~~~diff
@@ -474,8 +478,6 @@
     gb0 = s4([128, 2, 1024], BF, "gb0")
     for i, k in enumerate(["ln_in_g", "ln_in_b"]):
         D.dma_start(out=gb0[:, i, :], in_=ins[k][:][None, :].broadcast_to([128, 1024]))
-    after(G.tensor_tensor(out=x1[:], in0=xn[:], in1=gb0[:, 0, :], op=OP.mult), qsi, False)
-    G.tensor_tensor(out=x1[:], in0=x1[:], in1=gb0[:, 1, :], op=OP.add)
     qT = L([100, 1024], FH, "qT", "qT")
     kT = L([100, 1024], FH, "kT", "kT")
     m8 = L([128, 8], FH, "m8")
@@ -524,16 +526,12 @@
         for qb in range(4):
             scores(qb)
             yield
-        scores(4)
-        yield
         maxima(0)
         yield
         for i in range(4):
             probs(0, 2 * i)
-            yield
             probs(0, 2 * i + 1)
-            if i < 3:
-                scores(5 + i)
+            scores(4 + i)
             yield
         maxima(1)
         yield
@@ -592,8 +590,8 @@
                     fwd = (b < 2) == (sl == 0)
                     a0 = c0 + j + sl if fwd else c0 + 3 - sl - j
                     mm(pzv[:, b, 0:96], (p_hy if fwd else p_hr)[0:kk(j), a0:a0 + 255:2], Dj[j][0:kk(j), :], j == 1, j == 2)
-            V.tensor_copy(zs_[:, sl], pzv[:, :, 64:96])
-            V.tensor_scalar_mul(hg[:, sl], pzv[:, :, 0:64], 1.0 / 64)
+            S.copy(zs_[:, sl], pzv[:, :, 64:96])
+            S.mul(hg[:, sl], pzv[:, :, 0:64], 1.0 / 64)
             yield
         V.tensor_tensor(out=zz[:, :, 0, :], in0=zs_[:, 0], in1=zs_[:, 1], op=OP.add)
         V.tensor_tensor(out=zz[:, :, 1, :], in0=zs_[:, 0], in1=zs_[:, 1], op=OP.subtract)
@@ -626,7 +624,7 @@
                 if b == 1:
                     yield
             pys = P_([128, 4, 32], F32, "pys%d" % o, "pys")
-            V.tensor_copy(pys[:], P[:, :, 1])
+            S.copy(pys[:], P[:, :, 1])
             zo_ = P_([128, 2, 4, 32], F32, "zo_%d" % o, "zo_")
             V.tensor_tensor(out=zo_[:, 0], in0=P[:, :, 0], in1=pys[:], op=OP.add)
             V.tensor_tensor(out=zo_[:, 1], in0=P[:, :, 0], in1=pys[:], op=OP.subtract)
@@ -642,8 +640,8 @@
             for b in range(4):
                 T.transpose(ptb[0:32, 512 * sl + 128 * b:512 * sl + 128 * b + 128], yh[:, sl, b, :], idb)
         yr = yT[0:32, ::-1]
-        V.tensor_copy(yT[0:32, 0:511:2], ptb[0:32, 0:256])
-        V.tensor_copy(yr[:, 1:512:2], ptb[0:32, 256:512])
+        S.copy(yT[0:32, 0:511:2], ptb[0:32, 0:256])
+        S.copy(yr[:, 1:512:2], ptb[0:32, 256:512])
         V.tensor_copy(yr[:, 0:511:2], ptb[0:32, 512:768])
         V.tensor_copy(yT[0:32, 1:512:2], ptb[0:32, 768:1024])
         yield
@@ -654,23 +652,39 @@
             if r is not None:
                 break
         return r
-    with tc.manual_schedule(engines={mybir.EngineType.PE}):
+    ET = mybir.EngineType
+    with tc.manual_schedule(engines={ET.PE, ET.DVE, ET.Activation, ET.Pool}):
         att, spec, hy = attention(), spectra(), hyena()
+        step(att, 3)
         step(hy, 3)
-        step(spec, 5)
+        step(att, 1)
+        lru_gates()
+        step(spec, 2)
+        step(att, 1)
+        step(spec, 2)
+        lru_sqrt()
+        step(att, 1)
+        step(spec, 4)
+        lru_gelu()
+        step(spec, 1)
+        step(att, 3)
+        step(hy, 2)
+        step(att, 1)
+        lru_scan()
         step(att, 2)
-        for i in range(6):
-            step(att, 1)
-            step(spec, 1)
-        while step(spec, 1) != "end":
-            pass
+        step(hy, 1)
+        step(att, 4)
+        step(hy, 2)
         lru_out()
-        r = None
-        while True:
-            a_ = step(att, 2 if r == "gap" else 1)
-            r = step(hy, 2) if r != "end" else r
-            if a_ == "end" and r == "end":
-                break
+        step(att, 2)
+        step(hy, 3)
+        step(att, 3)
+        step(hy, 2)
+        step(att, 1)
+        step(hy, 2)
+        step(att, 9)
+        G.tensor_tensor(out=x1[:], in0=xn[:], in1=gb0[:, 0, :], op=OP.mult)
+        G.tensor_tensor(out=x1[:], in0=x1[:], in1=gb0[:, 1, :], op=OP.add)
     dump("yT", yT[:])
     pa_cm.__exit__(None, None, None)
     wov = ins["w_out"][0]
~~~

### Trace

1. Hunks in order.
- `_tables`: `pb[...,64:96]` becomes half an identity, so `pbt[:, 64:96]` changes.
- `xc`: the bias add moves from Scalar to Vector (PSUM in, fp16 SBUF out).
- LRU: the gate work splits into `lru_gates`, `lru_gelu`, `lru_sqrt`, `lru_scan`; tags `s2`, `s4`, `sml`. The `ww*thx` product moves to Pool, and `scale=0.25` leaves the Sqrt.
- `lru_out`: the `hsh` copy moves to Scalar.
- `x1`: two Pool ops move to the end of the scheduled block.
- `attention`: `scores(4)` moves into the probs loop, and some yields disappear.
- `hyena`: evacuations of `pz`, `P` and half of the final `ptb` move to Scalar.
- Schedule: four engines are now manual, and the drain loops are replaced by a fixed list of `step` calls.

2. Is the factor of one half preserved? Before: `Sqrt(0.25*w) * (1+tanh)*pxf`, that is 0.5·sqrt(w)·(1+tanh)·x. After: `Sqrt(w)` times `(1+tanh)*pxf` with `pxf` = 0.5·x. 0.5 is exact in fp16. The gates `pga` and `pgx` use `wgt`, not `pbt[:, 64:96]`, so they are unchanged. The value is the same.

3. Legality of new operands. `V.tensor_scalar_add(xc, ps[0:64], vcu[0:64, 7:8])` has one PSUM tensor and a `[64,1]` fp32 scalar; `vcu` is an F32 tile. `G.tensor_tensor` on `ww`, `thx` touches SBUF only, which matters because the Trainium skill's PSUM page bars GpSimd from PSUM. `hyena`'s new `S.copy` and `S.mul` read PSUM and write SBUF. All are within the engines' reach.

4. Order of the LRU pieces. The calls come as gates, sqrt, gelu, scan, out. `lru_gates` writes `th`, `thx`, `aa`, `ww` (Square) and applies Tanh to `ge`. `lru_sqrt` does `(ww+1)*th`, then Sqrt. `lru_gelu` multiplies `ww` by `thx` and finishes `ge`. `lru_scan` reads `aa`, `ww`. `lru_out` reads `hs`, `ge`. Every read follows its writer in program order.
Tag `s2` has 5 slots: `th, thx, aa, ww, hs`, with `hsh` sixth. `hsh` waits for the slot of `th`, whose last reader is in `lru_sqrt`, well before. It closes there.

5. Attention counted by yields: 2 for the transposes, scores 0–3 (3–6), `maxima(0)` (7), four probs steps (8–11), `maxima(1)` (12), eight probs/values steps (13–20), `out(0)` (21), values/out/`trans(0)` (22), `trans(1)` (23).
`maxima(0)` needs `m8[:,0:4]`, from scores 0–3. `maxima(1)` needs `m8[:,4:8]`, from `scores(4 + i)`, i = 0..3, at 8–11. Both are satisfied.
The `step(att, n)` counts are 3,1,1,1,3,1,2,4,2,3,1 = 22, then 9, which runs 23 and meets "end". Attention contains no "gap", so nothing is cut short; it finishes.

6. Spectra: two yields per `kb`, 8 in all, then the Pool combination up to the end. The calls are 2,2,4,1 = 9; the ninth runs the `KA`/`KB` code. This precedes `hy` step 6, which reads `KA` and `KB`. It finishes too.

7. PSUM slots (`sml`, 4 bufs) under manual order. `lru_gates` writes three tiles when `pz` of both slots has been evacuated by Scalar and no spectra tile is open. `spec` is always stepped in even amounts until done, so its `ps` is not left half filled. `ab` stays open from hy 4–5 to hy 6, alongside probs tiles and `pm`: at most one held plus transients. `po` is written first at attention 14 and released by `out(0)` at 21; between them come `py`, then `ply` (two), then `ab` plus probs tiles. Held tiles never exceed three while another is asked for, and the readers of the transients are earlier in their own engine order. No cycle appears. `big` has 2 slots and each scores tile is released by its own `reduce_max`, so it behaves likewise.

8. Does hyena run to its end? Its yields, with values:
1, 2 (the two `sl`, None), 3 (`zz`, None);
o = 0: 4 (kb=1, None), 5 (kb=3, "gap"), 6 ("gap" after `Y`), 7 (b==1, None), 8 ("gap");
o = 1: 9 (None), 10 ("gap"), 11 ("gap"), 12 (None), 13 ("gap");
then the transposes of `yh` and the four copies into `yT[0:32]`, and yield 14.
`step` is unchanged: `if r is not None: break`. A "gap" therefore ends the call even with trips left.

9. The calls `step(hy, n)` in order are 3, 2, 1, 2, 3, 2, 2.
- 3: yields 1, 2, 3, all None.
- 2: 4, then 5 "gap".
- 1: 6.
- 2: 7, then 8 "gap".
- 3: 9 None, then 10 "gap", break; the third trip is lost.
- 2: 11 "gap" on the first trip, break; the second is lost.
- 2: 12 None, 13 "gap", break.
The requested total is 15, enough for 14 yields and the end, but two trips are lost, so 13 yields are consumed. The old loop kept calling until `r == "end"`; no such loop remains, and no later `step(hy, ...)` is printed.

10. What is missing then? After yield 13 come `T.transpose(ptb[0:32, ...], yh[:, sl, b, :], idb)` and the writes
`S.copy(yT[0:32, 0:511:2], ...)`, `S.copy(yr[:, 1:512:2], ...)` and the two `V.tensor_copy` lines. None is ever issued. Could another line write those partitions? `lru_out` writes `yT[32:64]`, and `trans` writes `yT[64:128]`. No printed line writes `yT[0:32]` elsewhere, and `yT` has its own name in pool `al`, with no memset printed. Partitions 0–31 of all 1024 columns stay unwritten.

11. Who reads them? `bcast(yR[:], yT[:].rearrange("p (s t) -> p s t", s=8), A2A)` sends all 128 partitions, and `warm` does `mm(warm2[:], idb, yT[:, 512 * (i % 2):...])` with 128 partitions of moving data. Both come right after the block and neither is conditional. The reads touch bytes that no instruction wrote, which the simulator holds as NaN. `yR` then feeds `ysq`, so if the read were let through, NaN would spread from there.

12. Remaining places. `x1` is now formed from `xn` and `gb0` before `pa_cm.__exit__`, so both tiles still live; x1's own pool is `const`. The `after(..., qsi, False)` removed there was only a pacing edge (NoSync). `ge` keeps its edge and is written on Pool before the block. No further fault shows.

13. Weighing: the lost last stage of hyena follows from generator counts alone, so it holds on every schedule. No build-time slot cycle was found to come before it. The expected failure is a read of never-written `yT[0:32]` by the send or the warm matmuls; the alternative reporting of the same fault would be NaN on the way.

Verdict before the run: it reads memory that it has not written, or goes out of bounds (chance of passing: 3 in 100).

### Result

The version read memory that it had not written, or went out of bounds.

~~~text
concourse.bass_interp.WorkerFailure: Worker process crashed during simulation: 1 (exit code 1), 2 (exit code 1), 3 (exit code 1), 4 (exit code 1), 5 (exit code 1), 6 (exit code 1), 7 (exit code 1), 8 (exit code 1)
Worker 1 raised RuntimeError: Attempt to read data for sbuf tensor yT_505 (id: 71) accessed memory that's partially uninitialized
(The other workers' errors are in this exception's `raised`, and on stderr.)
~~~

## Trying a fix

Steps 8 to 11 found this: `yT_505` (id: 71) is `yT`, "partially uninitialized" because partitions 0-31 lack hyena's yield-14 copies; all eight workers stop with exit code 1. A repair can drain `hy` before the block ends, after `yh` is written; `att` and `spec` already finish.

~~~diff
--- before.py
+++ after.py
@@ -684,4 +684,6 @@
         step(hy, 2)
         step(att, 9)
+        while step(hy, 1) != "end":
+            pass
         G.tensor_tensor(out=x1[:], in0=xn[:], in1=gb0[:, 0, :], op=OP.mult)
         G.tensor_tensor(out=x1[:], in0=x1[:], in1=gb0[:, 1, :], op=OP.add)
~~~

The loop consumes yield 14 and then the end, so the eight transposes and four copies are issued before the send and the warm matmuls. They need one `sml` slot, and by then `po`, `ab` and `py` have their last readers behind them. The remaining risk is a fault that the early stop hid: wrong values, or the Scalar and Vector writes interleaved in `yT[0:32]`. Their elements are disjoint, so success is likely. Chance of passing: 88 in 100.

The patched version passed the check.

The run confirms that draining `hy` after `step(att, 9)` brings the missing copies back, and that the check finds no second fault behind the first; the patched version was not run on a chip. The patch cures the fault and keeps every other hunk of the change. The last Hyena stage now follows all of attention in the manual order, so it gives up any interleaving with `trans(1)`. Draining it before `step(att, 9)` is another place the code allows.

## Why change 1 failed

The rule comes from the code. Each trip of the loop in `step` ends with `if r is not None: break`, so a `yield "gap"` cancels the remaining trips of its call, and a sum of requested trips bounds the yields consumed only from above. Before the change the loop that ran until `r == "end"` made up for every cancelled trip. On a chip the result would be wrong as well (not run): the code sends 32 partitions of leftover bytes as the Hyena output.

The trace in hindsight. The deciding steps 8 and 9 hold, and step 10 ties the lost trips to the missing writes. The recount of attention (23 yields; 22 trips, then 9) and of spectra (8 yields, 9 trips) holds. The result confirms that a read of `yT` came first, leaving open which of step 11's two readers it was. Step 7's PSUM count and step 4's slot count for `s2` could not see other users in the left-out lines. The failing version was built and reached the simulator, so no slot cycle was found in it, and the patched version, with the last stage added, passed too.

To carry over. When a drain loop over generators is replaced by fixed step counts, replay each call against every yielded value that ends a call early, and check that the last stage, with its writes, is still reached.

******

**Problem requirements**
Each line in the records above with "raised" must be returned.

**Written response**
Worker 1 raised RuntimeError: Attempt to read data for sbuf tensor yT_505 (id: 71) accessed memory that's partially uninitialized
(The other workers' errors are in this exception's `raised`, and on stderr.)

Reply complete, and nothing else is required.